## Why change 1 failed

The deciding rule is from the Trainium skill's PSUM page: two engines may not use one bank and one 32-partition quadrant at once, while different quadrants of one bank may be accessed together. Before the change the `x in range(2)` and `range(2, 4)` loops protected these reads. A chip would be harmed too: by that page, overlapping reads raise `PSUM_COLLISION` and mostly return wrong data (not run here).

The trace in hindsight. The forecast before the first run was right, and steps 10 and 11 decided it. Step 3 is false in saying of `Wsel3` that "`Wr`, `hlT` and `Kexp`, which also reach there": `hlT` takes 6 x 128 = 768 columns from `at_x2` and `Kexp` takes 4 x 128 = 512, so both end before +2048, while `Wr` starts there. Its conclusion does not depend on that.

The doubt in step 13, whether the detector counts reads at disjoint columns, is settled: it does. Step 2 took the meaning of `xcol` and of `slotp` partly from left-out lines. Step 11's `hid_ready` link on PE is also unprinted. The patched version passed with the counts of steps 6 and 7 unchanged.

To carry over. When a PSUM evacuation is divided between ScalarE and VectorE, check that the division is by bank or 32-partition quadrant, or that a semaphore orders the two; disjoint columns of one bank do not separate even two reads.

» WORK TO BE COMPLETED
Give back, word for word, only the lines from the one containing "The doubt in" through the closing line of the entries.

» EXERCISE ANSWER
The doubt in step 13, whether the detector counts reads at disjoint columns, is settled: it does. Step 2 took the meaning of `xcol` and of `slotp` partly from left-out lines. Step 11's `hid_ready` link on PE is also unprinted. The patched version passed with the counts of steps 6 and 7 unchanged.

To carry over. When a PSUM evacuation is divided between ScalarE and VectorE, check that the division is by bank or 32-partition quadrant, or that a semaphore orders the two; disjoint columns of one bank do not separate even two reads.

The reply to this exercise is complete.